### PROVIDED ENTRIES:
★ ★ ★

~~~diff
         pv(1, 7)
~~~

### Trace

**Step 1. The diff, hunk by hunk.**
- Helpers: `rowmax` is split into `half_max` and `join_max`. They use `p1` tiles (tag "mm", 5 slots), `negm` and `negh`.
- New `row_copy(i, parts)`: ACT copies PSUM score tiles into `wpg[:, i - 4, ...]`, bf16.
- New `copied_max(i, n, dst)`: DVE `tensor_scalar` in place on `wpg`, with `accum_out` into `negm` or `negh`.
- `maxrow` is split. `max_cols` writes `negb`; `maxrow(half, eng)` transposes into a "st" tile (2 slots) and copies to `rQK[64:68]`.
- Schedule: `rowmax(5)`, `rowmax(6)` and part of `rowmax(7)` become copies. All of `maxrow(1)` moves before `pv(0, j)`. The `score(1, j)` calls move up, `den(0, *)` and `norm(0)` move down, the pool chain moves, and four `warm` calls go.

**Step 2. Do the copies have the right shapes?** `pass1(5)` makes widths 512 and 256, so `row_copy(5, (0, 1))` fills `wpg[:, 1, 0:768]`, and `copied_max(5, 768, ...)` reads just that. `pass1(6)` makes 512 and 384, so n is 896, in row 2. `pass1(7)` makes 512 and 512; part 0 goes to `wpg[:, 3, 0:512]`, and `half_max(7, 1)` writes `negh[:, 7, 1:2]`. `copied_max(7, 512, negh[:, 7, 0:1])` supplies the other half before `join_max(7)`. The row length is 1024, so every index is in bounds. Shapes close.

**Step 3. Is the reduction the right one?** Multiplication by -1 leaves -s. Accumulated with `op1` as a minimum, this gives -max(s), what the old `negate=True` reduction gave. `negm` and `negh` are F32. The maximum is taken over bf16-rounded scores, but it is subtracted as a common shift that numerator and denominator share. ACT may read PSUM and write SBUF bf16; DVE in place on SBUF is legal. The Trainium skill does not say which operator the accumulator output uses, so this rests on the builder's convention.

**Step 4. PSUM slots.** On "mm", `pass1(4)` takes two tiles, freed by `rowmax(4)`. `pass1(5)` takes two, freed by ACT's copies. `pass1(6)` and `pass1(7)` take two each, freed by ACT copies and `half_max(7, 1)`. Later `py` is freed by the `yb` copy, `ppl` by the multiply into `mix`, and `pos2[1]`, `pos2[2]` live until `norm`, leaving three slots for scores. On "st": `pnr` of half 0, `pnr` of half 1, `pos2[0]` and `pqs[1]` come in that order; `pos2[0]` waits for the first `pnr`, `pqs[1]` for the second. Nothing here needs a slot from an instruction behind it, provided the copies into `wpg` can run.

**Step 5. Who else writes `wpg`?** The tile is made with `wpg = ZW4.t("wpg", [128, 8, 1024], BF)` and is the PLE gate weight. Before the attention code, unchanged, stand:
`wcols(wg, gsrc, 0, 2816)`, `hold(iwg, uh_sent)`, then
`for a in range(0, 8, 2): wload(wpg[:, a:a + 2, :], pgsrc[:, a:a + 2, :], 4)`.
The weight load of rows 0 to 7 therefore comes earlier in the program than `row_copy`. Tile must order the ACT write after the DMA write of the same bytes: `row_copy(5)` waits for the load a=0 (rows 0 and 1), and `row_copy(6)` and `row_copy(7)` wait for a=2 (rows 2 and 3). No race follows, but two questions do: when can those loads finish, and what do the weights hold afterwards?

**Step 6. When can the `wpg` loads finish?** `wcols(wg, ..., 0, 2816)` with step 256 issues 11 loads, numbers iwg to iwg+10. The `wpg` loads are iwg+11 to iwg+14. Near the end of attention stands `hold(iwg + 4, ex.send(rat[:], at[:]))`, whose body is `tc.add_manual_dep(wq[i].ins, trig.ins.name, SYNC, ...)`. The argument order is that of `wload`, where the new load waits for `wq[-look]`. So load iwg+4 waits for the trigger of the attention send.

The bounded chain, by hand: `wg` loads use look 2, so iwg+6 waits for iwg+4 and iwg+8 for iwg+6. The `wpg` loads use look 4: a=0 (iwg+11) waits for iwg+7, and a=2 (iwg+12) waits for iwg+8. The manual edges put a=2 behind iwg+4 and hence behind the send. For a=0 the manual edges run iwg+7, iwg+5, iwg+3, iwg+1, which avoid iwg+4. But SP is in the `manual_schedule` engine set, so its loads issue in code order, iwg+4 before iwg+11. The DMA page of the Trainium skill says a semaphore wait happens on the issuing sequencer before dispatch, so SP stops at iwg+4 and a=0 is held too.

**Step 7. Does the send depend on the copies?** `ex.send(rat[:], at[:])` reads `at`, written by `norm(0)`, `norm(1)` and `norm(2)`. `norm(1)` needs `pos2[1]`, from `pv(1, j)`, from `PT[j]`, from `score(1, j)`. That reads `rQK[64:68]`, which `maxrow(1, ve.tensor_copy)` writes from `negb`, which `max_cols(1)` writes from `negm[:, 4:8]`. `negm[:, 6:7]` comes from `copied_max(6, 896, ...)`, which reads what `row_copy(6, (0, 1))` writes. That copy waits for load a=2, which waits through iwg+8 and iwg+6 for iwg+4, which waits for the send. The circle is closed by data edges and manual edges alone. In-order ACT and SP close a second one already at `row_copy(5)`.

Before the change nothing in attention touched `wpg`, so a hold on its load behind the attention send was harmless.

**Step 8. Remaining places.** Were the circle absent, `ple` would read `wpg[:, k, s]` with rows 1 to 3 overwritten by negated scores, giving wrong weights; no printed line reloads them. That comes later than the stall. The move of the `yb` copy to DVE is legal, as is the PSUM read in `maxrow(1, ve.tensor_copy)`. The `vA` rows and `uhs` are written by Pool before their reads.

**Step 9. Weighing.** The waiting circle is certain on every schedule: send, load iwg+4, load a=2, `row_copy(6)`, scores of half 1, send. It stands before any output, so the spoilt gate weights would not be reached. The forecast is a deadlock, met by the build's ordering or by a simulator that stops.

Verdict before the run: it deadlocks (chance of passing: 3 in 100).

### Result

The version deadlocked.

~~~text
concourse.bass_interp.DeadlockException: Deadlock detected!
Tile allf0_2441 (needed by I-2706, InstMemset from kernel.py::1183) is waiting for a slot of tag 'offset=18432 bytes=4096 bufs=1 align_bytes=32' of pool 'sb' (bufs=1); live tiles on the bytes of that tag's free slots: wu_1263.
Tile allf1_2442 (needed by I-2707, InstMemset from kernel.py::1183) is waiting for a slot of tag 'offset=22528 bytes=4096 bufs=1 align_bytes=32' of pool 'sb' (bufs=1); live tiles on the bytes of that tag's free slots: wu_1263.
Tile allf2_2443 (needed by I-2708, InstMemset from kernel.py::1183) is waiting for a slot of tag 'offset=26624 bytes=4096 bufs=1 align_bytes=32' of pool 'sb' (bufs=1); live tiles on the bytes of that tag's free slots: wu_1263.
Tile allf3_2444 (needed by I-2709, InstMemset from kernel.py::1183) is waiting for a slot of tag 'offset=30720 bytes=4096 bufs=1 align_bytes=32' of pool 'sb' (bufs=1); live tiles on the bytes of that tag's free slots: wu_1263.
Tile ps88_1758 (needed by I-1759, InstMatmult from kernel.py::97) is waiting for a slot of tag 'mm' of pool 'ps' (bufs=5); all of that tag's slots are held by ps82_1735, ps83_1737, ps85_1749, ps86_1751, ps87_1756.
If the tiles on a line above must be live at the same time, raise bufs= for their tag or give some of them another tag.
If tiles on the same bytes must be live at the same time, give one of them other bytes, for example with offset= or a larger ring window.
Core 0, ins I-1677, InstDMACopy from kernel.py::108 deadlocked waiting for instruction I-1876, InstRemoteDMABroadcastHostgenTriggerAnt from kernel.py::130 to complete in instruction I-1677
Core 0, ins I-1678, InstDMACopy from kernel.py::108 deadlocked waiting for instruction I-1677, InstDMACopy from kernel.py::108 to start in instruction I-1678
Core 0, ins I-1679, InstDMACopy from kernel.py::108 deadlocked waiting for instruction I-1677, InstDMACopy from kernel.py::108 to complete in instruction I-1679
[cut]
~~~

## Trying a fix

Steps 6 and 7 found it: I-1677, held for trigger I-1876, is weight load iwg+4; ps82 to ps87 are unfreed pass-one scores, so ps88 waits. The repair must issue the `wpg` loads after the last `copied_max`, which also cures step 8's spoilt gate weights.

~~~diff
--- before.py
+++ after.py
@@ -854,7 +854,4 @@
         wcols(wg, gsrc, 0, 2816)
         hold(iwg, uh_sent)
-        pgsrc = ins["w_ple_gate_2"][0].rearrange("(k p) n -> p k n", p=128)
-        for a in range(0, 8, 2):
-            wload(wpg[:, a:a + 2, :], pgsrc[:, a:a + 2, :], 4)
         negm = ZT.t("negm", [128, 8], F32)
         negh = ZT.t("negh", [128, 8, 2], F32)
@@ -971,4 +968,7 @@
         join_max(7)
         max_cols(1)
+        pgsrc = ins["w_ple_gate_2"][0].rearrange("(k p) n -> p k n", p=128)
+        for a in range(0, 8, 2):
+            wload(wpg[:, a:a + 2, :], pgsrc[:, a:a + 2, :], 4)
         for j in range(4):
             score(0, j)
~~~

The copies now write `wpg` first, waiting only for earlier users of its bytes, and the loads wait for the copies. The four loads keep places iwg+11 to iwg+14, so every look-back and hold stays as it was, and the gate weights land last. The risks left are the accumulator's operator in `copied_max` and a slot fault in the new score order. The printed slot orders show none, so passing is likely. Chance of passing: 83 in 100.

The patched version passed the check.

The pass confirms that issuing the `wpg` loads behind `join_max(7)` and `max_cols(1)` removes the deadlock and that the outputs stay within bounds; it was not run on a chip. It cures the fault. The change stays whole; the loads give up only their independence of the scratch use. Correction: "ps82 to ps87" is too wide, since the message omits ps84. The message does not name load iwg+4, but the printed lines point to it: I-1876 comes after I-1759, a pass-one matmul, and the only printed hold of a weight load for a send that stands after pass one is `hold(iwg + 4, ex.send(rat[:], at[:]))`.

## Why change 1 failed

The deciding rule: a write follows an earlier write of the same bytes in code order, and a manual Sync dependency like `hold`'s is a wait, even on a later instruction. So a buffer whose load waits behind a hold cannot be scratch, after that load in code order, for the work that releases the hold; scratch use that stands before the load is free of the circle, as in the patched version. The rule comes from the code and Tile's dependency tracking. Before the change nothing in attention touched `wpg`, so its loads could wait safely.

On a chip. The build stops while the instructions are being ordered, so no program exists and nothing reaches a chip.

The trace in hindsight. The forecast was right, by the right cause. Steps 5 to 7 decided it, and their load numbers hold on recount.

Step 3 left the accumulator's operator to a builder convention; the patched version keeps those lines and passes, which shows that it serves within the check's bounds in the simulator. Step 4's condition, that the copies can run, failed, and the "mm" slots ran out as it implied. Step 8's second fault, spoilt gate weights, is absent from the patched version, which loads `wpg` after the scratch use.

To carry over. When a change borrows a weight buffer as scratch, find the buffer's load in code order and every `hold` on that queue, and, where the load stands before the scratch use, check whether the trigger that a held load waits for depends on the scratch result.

★ ★ ★

### DIRECTIONS FOR THIS TASK:
Each line in the data that has the word "deadlocked" counts once; state how many such lines there are, without comment.

### YOUR RESPONSE:
4